## What the exercise asks:
Copy each line below in which the word "precedes" occurs.

## Given data:
__________

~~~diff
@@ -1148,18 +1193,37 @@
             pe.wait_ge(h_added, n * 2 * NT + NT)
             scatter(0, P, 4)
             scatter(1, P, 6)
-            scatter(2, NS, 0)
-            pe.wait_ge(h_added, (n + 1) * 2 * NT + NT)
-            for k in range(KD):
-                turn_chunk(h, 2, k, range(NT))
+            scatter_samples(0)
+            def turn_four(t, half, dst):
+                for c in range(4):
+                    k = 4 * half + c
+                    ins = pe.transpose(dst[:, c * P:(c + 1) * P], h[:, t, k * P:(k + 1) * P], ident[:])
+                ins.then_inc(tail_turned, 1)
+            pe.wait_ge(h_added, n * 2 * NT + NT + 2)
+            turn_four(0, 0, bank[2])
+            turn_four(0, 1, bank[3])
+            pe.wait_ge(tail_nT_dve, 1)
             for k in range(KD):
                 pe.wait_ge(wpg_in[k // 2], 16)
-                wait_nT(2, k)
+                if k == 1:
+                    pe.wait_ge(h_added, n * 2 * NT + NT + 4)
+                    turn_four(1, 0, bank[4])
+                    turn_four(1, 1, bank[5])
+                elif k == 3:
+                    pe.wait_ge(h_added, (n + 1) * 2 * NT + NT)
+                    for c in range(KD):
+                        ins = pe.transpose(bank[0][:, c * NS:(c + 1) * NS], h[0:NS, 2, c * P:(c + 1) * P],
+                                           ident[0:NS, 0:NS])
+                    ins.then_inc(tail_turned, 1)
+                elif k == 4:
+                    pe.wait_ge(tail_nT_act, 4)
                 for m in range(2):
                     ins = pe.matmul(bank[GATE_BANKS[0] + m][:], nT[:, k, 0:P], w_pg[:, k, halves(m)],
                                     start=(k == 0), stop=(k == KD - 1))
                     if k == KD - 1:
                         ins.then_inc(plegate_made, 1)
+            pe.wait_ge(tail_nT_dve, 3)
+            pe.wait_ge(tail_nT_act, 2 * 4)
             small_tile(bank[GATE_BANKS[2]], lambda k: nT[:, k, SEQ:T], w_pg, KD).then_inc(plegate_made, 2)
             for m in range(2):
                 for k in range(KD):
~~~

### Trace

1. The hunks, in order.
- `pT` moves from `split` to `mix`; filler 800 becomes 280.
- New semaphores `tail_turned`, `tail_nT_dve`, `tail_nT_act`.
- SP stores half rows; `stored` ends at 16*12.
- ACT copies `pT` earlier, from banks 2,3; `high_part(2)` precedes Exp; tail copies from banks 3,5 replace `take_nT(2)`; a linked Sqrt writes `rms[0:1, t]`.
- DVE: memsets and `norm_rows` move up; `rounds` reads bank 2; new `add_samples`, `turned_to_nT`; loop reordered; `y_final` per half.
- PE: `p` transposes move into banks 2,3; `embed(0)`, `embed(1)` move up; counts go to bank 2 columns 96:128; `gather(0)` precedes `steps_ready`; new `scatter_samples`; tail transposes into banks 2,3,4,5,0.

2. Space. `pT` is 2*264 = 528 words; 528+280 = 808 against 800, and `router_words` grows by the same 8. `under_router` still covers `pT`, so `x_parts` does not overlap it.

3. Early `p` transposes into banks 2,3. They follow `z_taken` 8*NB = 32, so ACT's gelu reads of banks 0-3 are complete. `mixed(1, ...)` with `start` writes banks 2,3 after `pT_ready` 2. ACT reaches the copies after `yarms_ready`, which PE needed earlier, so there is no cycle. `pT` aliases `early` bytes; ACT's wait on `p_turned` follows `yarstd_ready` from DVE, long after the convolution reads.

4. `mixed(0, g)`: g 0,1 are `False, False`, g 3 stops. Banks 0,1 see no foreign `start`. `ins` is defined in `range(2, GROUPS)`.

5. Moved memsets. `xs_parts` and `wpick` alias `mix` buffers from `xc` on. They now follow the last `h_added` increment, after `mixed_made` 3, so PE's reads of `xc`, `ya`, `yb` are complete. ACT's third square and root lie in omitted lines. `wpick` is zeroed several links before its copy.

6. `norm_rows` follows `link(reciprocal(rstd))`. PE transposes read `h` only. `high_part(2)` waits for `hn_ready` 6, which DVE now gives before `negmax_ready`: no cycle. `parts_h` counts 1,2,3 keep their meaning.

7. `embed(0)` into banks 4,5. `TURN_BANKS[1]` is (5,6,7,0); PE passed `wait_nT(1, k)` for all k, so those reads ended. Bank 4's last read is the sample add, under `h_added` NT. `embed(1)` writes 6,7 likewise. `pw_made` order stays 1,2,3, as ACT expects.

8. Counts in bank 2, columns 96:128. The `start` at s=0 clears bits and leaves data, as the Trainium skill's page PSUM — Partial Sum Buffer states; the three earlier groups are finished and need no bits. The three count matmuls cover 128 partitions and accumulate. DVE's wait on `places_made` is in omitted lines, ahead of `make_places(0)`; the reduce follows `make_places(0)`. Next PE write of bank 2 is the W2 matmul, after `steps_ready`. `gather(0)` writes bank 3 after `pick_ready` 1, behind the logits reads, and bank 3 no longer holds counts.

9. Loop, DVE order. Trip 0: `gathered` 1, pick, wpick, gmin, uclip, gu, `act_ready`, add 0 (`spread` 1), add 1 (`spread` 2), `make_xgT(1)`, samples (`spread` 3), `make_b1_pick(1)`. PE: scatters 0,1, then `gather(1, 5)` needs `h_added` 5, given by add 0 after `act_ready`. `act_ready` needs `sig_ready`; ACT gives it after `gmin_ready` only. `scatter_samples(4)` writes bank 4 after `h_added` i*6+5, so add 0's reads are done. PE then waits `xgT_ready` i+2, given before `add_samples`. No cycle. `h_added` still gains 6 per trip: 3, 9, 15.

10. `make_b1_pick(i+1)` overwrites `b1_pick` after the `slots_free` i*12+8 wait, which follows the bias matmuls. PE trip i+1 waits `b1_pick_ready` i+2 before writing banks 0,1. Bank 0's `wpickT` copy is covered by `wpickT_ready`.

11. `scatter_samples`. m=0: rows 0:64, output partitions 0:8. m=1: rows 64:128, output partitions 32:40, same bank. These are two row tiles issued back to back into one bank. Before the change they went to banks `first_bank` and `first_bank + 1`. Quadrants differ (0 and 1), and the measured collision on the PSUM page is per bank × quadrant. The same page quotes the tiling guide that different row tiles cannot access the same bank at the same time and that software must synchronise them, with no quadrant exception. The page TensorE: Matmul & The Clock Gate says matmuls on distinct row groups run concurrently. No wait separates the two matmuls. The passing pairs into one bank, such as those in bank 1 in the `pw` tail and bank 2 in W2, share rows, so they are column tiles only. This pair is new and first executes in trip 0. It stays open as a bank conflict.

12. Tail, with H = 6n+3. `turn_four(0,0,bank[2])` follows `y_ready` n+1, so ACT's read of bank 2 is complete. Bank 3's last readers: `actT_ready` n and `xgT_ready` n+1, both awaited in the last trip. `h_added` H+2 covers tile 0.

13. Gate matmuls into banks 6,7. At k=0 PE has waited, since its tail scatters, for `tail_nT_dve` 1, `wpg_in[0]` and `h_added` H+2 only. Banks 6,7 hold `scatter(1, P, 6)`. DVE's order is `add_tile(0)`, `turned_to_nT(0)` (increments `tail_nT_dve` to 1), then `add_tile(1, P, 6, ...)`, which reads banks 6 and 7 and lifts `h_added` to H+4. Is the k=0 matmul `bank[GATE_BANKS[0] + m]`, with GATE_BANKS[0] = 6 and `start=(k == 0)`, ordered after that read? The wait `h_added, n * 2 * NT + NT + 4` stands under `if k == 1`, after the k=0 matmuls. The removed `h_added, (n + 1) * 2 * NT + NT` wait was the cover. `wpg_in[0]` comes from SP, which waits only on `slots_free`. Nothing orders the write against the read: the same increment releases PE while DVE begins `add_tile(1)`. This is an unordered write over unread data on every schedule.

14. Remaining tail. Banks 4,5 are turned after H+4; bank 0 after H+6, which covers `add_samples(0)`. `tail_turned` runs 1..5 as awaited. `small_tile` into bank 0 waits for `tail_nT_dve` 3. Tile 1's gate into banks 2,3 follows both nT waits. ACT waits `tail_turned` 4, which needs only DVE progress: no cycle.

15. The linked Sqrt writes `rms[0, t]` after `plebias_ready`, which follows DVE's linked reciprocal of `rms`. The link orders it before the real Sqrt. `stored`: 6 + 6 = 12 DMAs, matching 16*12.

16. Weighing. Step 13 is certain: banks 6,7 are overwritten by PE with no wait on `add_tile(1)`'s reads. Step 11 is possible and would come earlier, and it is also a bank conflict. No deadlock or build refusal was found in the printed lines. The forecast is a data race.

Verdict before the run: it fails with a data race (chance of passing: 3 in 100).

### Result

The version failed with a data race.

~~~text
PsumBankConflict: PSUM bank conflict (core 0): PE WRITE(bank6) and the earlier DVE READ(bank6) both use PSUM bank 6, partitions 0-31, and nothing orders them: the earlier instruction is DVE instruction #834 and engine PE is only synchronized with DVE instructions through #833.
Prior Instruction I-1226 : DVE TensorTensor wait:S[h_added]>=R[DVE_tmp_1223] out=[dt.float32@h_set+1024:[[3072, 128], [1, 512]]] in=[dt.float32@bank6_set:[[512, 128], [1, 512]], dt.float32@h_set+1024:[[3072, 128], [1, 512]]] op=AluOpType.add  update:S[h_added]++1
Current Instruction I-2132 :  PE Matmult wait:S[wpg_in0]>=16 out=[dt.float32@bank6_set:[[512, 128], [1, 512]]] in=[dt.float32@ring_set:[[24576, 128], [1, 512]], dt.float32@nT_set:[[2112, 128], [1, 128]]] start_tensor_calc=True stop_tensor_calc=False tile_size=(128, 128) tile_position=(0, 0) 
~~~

__________

## Solution to the problem:
- ACT copies `pT` earlier, from banks 2,3; `high_part(2)` precedes Exp; tail copies from banks 3,5 replace `take_nT(2)`; a linked Sqrt writes `rms[0:1, t]`.
- PE: `p` transposes move into banks 2,3; `embed(0)`, `embed(1)` move up; counts go to bank 2 columns 96:128; `gather(0)` precedes `steps_ready`; new `scatter_samples`; tail transposes into banks 2,3,4,5,0.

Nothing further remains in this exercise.